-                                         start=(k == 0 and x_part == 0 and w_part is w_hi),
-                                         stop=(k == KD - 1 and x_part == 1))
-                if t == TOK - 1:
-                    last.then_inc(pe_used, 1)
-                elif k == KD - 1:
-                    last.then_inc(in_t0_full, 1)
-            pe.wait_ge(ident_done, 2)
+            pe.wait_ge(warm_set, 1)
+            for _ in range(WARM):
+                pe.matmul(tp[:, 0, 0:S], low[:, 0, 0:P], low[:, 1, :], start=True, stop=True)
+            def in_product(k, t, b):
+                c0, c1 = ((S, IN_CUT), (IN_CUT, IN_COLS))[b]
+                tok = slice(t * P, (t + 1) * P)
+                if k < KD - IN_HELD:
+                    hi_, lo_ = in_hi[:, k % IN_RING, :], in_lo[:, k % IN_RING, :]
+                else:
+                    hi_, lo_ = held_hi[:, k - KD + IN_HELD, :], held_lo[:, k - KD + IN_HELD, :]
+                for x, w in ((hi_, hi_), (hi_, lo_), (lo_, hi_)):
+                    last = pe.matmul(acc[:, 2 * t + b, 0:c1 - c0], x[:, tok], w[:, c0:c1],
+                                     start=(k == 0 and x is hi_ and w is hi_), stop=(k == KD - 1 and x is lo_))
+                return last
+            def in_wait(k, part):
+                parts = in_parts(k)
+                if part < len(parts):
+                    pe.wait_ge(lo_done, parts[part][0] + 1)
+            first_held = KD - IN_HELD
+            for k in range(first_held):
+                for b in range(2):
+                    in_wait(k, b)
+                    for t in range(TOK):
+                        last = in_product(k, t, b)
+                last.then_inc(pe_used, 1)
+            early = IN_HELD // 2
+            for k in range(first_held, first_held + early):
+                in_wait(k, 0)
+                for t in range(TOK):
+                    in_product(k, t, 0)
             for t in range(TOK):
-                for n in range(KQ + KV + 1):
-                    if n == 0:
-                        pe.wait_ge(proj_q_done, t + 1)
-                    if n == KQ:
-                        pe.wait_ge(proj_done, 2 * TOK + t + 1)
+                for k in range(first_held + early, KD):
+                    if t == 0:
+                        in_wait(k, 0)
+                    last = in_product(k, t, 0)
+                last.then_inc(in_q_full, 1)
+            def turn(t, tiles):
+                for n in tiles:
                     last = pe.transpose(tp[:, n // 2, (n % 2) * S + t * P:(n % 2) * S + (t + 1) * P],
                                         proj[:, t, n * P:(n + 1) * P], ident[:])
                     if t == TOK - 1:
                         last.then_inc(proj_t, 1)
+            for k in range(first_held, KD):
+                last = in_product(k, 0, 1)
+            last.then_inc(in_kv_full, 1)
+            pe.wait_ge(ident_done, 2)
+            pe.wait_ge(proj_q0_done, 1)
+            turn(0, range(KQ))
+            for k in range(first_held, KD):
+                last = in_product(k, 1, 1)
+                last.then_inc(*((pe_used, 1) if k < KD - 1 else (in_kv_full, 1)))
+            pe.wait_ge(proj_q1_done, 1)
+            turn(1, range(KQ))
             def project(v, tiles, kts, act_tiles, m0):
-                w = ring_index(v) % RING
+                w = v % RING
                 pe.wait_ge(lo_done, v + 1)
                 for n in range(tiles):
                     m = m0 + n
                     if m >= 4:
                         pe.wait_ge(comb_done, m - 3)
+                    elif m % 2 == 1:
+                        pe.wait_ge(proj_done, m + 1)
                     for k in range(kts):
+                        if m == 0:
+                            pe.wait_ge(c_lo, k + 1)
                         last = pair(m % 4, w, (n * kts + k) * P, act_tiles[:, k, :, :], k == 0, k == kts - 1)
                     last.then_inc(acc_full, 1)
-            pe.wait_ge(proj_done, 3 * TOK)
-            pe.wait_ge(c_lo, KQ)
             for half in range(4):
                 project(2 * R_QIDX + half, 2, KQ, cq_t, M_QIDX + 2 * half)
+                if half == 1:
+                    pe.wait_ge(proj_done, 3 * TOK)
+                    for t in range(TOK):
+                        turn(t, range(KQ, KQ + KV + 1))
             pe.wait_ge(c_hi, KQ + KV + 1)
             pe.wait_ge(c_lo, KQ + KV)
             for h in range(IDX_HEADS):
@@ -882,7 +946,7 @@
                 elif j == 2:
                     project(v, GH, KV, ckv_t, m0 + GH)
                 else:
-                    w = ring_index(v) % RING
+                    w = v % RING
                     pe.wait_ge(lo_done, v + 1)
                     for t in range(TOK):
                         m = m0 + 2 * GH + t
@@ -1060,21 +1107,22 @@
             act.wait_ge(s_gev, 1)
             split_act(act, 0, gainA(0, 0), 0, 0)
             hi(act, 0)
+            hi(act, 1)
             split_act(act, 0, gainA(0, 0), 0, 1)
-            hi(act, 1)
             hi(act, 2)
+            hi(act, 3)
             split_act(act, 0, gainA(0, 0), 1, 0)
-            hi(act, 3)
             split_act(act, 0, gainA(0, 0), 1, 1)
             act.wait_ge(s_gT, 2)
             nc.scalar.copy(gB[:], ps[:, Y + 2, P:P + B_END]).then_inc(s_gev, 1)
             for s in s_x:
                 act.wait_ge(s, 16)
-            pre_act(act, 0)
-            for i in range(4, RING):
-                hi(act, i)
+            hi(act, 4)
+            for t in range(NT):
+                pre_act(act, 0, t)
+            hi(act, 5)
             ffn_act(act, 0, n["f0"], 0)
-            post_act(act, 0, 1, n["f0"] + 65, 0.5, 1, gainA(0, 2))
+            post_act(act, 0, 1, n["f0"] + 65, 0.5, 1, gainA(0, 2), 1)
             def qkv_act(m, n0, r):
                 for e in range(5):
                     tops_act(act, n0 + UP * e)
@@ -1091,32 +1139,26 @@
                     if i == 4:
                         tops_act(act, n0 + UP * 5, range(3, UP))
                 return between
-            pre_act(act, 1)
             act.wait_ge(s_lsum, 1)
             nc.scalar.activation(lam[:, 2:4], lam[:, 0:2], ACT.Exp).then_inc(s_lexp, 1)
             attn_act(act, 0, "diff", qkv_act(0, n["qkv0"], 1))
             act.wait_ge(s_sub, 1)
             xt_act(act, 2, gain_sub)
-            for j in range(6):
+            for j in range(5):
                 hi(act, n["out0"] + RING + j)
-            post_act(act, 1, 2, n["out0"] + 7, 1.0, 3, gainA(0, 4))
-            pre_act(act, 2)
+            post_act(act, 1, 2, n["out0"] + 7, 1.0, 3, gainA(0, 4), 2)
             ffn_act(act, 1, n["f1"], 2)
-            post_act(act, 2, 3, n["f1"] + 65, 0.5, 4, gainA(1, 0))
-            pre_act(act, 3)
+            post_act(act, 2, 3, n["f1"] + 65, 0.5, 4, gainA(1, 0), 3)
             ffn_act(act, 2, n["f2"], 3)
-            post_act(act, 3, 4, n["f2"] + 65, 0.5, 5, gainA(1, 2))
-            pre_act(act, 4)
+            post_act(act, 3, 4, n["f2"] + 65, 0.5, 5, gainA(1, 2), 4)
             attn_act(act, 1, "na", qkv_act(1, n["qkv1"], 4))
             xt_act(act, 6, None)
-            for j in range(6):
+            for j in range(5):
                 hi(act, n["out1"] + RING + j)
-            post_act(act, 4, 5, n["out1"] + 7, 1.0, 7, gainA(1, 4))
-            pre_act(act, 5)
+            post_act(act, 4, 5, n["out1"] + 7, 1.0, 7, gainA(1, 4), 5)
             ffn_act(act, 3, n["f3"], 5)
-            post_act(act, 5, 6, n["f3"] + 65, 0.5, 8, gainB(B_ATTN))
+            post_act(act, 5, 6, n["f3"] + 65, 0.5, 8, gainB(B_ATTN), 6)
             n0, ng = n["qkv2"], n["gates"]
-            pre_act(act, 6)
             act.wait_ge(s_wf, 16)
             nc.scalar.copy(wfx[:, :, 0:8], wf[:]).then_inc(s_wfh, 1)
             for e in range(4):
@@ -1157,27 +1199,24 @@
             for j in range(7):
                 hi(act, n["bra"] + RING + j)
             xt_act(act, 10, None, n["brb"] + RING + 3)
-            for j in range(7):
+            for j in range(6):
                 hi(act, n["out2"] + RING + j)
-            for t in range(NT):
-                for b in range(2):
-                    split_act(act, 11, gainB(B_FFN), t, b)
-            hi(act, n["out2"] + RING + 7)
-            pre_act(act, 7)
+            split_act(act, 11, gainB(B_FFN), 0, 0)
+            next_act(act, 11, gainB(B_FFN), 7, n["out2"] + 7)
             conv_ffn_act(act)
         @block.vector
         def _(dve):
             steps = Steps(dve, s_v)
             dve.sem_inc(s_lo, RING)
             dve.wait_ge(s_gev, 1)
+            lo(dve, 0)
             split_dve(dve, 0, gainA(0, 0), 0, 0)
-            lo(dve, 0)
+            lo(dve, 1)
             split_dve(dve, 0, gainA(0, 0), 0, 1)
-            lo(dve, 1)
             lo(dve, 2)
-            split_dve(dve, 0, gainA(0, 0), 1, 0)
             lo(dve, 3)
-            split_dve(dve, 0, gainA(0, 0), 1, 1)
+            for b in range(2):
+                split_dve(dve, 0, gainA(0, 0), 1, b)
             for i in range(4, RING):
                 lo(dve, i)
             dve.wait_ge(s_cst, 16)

■ EXERCISE PROMPT: Using the listing above, print the line containing "0.5, 8, gainB(B_ATTN))" and every line after it exactly, up to and including the last.

■ SOLUTION TO THIS TASK:
-            post_act(act, 5, 6, n["f3"] + 65, 0.5, 8, gainB(B_ATTN))
+            post_act(act, 5, 6, n["f3"] + 65, 0.5, 8, gainB(B_ATTN), 6)
             n0, ng = n["qkv2"], n["gates"]
-            pre_act(act, 6)
             act.wait_ge(s_wf, 16)
             nc.scalar.copy(wfx[:, :, 0:8], wf[:]).then_inc(s_wfh, 1)
             for e in range(4):
@@ -1157,27 +1199,24 @@
             for j in range(7):
                 hi(act, n["bra"] + RING + j)
             xt_act(act, 10, None, n["brb"] + RING + 3)
-            for j in range(7):
+            for j in range(6):
                 hi(act, n["out2"] + RING + j)
-            for t in range(NT):
-                for b in range(2):
-                    split_act(act, 11, gainB(B_FFN), t, b)
-            hi(act, n["out2"] + RING + 7)
-            pre_act(act, 7)
+            split_act(act, 11, gainB(B_FFN), 0, 0)
+            next_act(act, 11, gainB(B_FFN), 7, n["out2"] + 7)
             conv_ffn_act(act)
         @block.vector
         def _(dve):
             steps = Steps(dve, s_v)
             dve.sem_inc(s_lo, RING)
             dve.wait_ge(s_gev, 1)
+            lo(dve, 0)
             split_dve(dve, 0, gainA(0, 0), 0, 0)
-            lo(dve, 0)
+            lo(dve, 1)
             split_dve(dve, 0, gainA(0, 0), 0, 1)
-            lo(dve, 1)
             lo(dve, 2)
-            split_dve(dve, 0, gainA(0, 0), 1, 0)
             lo(dve, 3)
-            split_dve(dve, 0, gainA(0, 0), 1, 1)
+            for b in range(2):
+                split_dve(dve, 0, gainA(0, 0), 1, b)
             for i in range(4, RING):
                 lo(dve, i)
             dve.wait_ge(s_cst, 16)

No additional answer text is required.